═══ Exercise inputs
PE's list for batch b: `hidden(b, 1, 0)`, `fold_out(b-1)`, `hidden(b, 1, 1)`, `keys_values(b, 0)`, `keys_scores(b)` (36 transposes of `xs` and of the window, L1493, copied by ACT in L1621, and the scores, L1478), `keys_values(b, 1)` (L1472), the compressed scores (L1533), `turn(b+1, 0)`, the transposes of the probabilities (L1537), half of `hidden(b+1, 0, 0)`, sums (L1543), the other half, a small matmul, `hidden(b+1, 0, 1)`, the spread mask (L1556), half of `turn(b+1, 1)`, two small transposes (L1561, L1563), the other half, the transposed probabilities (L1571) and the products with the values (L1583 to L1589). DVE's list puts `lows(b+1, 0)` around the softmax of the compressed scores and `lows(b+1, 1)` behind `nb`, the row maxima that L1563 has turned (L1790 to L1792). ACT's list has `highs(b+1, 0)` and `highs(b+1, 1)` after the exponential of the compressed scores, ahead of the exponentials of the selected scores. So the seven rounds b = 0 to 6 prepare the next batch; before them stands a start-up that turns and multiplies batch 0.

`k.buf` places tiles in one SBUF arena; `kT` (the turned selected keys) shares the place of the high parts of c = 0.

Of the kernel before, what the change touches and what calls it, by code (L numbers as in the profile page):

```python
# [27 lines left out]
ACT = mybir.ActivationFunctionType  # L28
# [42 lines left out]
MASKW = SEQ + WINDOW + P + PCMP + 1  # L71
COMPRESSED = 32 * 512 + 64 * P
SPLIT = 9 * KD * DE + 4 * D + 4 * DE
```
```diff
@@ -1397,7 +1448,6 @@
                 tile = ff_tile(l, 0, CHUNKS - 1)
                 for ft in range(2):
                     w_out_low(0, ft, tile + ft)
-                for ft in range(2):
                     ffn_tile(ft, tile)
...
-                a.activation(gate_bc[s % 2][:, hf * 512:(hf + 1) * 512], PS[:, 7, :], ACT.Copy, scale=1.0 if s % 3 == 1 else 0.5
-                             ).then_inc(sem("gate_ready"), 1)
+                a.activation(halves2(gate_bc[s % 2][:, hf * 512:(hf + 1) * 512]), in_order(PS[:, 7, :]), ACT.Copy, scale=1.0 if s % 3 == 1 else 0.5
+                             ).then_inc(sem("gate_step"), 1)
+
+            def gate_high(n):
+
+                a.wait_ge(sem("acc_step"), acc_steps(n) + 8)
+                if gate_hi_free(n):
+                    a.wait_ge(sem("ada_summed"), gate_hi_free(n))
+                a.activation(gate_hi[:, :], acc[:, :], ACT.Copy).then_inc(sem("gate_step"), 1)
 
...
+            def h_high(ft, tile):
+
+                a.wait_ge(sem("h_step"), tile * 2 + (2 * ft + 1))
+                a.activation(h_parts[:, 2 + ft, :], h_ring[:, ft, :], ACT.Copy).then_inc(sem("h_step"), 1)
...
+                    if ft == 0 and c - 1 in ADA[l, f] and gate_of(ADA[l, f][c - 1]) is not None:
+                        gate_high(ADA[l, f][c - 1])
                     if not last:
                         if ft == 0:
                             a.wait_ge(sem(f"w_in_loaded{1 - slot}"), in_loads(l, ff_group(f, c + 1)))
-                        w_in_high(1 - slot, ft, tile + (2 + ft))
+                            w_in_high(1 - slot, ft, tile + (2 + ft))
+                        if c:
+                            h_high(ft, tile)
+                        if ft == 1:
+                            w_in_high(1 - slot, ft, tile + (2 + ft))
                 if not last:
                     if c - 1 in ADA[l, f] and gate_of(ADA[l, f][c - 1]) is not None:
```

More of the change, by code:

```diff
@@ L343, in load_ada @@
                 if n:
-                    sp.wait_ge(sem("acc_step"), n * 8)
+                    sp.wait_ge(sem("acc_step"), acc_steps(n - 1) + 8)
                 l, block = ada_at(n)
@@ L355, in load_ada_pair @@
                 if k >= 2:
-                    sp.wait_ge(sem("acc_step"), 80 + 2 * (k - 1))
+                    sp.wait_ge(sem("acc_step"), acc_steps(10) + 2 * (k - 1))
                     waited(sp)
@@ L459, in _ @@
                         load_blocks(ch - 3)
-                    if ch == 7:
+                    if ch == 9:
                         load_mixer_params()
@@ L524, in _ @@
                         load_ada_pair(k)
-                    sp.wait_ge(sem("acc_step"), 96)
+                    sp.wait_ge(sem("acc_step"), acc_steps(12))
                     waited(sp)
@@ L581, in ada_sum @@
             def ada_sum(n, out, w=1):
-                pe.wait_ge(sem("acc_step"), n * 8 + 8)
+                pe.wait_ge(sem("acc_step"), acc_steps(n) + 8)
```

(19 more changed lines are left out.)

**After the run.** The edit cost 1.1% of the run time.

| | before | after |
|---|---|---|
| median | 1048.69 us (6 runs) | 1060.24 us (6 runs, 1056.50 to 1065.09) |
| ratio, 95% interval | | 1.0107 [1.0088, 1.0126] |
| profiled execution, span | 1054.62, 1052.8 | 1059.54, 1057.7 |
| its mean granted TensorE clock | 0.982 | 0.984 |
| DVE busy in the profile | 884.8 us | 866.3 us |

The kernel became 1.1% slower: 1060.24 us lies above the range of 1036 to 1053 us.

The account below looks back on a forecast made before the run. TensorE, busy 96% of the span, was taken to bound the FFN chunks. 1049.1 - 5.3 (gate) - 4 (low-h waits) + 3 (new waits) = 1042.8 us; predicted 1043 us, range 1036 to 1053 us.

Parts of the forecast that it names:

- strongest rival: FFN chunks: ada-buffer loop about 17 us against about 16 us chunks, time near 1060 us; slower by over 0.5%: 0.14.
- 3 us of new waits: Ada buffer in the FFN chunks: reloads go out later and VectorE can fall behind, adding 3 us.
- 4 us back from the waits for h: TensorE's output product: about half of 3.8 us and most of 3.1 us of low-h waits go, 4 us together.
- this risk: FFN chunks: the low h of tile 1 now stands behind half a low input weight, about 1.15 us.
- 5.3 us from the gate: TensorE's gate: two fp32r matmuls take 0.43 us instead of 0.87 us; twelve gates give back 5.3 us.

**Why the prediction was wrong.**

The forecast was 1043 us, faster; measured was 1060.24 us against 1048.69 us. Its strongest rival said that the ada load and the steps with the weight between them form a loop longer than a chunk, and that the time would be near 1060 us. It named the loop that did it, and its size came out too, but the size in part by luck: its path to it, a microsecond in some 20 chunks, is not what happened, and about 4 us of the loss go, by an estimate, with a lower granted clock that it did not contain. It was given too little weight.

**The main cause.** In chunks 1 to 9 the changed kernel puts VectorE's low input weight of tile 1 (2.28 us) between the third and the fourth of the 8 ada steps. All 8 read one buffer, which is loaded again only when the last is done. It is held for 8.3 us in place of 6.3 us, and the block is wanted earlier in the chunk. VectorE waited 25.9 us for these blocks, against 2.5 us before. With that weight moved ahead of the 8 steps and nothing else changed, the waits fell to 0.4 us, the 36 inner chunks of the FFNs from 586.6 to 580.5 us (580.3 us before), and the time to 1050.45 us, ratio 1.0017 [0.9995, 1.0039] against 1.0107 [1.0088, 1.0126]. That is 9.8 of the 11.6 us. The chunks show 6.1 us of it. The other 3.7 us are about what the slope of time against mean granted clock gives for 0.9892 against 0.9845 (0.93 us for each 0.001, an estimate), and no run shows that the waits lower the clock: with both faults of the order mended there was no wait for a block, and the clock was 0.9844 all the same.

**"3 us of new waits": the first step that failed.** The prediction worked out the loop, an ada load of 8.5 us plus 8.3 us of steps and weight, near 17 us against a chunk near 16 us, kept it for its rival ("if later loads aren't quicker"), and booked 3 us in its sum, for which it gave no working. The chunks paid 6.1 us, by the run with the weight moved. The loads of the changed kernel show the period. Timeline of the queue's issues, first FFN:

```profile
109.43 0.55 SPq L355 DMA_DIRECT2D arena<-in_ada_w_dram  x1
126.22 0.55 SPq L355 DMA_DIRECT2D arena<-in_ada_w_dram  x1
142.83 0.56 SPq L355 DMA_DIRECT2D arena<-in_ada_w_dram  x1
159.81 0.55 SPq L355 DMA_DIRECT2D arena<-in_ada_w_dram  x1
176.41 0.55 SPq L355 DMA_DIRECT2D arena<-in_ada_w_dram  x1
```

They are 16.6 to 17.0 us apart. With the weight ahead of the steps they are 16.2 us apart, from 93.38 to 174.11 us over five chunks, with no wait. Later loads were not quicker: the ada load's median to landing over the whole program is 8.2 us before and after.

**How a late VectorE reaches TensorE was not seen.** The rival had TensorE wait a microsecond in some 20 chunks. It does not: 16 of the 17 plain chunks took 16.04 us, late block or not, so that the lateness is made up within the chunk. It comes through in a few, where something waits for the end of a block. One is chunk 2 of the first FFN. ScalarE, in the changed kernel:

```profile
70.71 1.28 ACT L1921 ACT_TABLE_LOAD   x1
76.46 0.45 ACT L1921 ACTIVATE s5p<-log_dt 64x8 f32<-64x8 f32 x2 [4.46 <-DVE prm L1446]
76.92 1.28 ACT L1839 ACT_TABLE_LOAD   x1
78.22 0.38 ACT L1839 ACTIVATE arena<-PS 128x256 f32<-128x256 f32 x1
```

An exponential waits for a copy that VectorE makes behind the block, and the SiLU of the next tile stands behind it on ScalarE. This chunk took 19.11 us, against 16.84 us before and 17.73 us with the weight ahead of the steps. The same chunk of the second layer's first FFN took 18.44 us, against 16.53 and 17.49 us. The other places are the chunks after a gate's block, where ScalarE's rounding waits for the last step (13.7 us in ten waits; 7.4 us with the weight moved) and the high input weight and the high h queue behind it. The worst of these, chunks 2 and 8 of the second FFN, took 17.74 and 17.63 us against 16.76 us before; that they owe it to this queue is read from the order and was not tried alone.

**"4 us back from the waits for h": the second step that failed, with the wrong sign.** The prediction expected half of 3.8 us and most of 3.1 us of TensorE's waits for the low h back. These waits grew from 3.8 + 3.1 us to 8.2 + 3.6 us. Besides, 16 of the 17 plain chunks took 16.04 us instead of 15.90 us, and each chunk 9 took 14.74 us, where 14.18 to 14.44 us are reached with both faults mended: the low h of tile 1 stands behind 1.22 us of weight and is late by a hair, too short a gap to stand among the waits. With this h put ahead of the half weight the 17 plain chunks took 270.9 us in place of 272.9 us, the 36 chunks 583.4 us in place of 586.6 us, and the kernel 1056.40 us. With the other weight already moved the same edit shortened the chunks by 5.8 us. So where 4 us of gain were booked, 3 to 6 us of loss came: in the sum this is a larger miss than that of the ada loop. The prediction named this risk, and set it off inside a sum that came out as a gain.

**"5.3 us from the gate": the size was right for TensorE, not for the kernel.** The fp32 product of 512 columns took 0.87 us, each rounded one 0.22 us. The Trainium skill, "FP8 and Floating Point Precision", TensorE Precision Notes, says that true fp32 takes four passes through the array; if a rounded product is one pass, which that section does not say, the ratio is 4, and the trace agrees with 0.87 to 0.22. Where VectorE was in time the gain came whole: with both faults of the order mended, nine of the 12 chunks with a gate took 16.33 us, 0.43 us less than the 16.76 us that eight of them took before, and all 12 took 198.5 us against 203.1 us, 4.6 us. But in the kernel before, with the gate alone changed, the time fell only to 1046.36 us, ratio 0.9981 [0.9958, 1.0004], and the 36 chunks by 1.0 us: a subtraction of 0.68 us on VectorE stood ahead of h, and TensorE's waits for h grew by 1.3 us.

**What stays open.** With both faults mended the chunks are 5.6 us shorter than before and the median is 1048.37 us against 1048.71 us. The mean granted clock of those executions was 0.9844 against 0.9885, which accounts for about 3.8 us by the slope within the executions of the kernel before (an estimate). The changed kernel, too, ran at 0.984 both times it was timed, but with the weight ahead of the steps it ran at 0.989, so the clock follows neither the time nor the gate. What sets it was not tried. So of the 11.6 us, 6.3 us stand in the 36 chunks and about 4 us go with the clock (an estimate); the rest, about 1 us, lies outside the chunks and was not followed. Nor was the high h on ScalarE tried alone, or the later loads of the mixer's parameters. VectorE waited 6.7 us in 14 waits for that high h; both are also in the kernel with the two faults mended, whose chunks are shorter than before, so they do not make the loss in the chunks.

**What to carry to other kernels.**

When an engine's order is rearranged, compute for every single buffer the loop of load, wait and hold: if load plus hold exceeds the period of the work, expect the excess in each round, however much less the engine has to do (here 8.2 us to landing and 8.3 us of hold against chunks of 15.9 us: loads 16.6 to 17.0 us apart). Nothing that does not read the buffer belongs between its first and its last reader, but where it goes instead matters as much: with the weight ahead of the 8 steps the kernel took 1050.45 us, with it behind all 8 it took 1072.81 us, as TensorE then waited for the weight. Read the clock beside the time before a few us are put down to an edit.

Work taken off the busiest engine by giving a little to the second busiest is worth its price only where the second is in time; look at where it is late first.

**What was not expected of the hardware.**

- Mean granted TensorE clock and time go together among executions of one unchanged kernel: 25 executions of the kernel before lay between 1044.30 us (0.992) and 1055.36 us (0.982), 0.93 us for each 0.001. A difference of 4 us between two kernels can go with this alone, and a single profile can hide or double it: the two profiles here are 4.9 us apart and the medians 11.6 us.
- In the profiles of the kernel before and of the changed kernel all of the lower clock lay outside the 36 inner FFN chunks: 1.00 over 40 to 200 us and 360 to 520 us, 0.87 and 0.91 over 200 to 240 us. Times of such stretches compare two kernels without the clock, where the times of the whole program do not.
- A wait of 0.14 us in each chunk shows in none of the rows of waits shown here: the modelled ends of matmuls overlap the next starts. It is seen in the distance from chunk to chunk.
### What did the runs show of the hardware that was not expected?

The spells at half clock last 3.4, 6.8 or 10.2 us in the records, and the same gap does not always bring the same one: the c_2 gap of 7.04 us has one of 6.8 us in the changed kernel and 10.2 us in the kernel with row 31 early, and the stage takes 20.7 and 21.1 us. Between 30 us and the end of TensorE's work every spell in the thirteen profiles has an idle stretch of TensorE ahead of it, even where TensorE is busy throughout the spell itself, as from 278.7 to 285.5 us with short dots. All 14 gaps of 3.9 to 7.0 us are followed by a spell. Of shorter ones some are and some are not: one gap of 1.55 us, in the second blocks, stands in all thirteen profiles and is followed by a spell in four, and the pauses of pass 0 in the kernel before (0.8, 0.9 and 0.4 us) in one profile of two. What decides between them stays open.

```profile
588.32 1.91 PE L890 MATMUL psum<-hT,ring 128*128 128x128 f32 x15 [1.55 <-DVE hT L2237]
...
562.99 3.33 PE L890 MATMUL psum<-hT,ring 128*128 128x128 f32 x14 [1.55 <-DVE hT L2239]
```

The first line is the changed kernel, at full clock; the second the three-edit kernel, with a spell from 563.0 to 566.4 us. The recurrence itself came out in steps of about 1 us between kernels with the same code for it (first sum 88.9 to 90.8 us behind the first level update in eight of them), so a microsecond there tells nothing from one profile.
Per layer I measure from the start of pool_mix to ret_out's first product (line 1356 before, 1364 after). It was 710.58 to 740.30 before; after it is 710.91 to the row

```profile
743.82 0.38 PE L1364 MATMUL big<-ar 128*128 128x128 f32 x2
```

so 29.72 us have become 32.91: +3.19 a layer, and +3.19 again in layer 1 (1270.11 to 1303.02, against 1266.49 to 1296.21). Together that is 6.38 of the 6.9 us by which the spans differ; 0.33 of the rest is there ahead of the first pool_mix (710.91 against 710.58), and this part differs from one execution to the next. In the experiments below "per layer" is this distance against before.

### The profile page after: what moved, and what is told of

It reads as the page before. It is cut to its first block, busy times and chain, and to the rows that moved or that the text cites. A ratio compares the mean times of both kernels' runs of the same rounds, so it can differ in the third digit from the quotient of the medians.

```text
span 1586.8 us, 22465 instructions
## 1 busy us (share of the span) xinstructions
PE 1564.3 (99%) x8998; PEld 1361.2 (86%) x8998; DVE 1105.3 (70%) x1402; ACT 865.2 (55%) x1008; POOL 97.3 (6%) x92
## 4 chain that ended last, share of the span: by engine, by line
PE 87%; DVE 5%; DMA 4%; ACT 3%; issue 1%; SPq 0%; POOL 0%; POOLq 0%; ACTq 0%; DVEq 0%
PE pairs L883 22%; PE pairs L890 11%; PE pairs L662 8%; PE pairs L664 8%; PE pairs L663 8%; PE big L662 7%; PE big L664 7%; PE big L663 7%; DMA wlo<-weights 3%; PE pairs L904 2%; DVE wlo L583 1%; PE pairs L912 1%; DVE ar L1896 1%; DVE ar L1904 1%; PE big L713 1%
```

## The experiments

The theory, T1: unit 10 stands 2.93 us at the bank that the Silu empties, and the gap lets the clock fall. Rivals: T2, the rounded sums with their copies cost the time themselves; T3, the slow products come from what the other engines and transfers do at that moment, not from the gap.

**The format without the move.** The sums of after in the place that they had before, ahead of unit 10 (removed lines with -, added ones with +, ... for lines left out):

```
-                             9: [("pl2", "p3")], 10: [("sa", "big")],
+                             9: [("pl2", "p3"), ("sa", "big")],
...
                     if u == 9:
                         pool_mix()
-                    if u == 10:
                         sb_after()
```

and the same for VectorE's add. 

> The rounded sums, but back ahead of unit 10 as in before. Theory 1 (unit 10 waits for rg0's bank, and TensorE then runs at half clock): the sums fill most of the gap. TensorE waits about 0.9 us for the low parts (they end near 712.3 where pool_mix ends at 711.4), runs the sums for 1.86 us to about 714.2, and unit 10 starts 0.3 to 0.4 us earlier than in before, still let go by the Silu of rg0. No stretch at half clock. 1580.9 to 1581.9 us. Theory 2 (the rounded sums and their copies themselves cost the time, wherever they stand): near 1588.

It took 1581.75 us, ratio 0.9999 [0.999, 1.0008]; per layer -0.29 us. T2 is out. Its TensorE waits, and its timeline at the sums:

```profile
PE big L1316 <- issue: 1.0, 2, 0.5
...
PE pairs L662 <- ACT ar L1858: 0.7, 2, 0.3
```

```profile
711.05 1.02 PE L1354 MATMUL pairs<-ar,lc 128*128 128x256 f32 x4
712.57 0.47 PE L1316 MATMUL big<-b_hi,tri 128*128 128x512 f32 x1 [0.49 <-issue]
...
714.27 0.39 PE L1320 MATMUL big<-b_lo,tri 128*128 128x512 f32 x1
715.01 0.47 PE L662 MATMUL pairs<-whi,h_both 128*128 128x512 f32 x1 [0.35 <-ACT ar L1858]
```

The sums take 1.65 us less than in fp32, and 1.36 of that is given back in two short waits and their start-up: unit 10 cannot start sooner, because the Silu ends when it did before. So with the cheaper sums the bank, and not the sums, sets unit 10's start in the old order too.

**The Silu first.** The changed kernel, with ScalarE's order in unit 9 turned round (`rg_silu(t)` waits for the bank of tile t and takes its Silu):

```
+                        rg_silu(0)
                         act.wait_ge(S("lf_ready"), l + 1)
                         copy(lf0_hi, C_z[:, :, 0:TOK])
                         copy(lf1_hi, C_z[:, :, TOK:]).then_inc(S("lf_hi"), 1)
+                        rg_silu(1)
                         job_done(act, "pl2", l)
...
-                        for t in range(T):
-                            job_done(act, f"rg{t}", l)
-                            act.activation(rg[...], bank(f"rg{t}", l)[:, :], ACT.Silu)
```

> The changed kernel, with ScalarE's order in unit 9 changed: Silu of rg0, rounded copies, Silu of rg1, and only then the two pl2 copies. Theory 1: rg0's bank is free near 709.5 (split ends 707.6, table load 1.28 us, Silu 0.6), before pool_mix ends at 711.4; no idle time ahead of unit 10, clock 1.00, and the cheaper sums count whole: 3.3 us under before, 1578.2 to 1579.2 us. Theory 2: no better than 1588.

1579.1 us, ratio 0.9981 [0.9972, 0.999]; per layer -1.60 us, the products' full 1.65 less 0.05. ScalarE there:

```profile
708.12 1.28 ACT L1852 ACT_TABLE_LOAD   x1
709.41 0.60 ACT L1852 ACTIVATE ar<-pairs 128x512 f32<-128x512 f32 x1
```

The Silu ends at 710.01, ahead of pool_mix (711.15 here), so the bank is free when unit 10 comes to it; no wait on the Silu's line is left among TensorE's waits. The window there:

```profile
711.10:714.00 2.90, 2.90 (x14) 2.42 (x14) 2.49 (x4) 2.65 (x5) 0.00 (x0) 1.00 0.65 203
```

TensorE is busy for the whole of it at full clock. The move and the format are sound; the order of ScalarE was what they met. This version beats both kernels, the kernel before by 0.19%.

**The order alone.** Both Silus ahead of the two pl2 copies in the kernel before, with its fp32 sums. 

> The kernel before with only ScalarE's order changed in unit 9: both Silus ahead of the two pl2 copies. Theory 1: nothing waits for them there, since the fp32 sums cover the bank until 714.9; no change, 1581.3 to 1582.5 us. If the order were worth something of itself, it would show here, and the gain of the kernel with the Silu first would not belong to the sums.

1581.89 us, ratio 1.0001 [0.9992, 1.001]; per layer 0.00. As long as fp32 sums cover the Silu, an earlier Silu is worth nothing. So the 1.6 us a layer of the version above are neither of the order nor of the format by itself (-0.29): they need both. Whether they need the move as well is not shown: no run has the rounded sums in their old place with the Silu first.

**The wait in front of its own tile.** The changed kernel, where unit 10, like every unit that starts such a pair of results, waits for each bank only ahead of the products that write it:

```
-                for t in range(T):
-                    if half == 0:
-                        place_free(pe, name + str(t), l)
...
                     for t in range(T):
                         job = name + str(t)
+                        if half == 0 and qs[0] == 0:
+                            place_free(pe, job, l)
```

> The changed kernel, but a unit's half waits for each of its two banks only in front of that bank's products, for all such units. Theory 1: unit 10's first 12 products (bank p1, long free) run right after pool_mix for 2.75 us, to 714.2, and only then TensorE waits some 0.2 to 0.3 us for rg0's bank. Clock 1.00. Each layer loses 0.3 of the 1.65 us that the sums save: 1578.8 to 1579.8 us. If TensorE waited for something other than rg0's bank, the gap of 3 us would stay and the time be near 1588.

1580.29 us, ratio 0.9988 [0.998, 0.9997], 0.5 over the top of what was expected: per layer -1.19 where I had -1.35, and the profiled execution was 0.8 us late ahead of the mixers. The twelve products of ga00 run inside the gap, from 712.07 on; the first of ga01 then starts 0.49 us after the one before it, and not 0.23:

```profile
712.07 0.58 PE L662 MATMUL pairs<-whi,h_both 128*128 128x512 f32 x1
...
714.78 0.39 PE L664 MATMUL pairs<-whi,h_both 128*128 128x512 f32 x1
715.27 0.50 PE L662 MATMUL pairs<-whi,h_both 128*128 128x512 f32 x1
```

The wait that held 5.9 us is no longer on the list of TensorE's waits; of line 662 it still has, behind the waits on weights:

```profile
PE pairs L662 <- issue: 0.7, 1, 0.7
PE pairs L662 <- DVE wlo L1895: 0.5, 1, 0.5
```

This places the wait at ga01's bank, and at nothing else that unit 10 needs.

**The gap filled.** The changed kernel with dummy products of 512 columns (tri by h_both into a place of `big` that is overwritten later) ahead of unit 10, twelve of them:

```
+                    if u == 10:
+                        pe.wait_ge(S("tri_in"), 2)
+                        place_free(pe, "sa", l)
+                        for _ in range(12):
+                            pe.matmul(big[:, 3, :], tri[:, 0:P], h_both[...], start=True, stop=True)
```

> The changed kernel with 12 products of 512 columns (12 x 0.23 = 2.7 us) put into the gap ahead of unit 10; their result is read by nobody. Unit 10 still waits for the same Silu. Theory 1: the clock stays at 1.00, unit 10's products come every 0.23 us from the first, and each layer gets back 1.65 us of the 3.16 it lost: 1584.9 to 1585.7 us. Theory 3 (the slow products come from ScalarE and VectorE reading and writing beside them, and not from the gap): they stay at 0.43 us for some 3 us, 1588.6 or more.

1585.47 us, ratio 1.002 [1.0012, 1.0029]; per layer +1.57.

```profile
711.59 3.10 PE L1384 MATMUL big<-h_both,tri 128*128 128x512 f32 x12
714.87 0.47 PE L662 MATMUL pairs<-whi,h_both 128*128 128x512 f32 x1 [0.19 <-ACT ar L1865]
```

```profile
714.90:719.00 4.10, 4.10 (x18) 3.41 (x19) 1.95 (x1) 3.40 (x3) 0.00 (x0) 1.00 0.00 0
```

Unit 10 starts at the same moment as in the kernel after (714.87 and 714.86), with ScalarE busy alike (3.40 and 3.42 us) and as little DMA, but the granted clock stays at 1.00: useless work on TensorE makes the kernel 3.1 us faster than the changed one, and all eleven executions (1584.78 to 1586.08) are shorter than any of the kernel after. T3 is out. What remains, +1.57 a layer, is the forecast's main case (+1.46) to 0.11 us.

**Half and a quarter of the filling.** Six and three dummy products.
══════
Exercise details |
Match on "landing" and copy out every line of the entries that contains it.

Your response |
They are 16.6 to 17.0 us apart. With the weight ahead of the steps they are 16.2 us apart, from 93.38 to 174.11 us over five chunks, with no wait. Later loads were not quicker: the ada load's median to landing over the whole program is 8.2 us before and after.
When an engine's order is rearranged, compute for every single buffer the loop of load, wait and hold: if load plus hold exceeds the period of the work, expect the excess in each round, however much less the engine has to do (here 8.2 us to landing and 8.3 us of hold against chunks of 15.9 us: loads 16.6 to 17.0 us apart). Nothing that does not read the buffer belongs between its first and its last reader, but where it goes instead matters as much: with the weight ahead of the 8 steps the kernel took 1050.45 us, with it behind all 8 it took 1072.81 us, as TensorE then waited for the weight. Read the clock beside the time before a few us are put down to an edit.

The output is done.